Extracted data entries

[Start of section]

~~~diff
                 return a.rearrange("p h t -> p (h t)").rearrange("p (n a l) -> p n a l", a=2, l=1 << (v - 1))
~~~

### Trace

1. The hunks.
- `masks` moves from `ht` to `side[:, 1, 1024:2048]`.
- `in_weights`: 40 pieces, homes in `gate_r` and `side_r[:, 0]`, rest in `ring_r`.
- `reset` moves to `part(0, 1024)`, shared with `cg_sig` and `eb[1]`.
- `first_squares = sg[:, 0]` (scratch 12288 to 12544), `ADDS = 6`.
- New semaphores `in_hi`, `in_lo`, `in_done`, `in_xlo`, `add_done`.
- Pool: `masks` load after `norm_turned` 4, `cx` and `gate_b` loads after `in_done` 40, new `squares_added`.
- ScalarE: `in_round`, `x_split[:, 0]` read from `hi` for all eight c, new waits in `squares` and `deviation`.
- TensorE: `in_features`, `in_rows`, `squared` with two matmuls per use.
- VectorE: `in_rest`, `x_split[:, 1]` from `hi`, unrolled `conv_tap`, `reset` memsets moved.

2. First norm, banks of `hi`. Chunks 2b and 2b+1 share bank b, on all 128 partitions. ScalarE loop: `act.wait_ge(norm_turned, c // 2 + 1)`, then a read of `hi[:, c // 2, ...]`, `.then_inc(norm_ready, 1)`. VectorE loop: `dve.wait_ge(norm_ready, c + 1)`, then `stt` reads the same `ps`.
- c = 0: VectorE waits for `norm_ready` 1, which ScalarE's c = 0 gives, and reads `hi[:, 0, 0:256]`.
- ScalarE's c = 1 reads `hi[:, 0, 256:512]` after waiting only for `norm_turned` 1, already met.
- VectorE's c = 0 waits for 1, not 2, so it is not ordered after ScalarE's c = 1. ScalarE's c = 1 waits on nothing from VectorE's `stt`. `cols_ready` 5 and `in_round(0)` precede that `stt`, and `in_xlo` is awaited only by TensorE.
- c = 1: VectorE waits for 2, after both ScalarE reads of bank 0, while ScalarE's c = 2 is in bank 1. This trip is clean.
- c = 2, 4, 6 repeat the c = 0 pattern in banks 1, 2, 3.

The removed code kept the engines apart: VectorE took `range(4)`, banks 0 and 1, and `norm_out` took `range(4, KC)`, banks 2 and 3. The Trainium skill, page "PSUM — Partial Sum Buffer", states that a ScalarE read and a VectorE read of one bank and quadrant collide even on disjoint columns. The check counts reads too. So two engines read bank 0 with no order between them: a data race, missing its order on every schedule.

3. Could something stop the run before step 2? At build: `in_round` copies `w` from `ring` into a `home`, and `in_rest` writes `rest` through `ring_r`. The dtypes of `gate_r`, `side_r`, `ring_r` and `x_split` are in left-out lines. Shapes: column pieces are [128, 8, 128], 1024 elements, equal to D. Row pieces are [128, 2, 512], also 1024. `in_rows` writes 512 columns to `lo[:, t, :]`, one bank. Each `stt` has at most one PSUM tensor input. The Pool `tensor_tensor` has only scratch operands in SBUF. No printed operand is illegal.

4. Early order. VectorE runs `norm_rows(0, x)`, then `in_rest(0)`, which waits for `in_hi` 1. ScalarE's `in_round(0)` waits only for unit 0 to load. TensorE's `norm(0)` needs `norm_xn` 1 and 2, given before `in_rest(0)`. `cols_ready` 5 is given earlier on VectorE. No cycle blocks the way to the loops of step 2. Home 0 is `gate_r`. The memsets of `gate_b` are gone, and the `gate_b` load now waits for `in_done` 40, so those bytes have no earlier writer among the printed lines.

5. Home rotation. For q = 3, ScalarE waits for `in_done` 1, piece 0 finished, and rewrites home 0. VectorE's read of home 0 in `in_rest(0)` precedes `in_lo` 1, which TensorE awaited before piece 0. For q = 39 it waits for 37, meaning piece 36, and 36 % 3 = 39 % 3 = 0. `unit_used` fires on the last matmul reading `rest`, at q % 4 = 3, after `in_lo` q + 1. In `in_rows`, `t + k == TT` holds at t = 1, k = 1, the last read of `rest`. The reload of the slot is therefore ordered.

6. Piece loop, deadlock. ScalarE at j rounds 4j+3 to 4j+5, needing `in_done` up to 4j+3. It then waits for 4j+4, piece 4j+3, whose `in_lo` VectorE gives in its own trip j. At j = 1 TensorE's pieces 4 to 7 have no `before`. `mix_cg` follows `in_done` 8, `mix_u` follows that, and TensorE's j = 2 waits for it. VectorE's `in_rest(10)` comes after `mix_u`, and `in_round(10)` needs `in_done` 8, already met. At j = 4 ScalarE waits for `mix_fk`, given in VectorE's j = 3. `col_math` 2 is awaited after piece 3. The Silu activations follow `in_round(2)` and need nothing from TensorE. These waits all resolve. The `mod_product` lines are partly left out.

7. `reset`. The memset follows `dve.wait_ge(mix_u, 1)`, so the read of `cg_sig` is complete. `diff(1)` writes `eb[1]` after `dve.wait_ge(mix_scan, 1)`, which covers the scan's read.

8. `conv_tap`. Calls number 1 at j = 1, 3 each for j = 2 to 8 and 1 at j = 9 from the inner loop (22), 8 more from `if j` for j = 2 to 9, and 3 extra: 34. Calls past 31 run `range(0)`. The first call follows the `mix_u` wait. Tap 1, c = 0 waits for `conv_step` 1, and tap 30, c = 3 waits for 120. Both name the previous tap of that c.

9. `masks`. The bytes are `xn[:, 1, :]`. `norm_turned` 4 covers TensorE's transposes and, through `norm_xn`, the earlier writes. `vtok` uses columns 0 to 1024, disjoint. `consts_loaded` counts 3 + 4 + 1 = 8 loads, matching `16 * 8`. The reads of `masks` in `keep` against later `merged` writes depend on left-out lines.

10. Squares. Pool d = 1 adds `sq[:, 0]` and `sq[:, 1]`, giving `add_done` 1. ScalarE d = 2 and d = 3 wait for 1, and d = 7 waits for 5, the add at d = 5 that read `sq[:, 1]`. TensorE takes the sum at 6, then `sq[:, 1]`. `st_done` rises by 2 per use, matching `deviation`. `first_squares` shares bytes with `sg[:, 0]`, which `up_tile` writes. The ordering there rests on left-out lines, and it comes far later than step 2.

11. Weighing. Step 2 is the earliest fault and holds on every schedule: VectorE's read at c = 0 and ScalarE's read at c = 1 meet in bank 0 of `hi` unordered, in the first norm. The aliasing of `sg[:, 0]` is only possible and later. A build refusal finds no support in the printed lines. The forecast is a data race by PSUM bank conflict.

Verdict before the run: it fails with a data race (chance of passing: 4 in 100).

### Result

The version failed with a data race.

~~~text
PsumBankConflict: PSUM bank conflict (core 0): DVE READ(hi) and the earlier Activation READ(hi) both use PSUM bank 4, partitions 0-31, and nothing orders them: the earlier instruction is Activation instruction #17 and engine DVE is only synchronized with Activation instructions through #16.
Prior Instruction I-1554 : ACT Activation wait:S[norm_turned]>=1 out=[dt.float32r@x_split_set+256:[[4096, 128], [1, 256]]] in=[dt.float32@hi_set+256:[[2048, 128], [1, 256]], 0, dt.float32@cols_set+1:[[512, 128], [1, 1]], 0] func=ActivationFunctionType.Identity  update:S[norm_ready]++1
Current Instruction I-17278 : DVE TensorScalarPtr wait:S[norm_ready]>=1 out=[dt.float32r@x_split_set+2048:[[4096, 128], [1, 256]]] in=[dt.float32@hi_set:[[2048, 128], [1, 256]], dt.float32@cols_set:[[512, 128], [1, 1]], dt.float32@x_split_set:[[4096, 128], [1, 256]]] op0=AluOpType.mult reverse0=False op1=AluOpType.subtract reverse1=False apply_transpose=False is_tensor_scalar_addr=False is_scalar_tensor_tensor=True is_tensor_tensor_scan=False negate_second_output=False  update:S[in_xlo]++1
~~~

[End of section]

Find the line with "on left-out lines." in the entries above. Retype it and each line after it, exactly, through the line with "PsumBankConflict: PSUM bank", and stop there.

[Output of the task]
9. `masks`. The bytes are `xn[:, 1, :]`. `norm_turned` 4 covers TensorE's transposes and, through `norm_xn`, the earlier writes. `vtok` uses columns 0 to 1024, disjoint. `consts_loaded` counts 3 + 4 + 1 = 8 loads, matching `16 * 8`. The reads of `masks` in `keep` against later `merged` writes depend on left-out lines.

10. Squares. Pool d = 1 adds `sq[:, 0]` and `sq[:, 1]`, giving `add_done` 1. ScalarE d = 2 and d = 3 wait for 1, and d = 7 waits for 5, the add at d = 5 that read `sq[:, 1]`. TensorE takes the sum at 6, then `sq[:, 1]`. `st_done` rises by 2 per use, matching `deviation`. `first_squares` shares bytes with `sg[:, 0]`, which `up_tile` writes. The ordering there rests on left-out lines, and it comes far later than step 2.

11. Weighing. Step 2 is the earliest fault and holds on every schedule: VectorE's read at c = 0 and ScalarE's read at c = 1 meet in bank 0 of `hi` unordered, in the first norm. The aliasing of `sg[:, 0]` is only possible and later. A build refusal finds no support in the printed lines. The forecast is a data race by PSUM bank conflict.

Verdict before the run: it fails with a data race (chance of passing: 4 in 100).

### Result

The version failed with a data race.

~~~text
PsumBankConflict: PSUM bank conflict (core 0): DVE READ(hi) and the earlier Activation READ(hi) both use PSUM bank 4, partitions 0-31, and nothing orders them: the earlier instruction is Activation instruction #17 and engine DVE is only synchronized with Activation instructions through #16.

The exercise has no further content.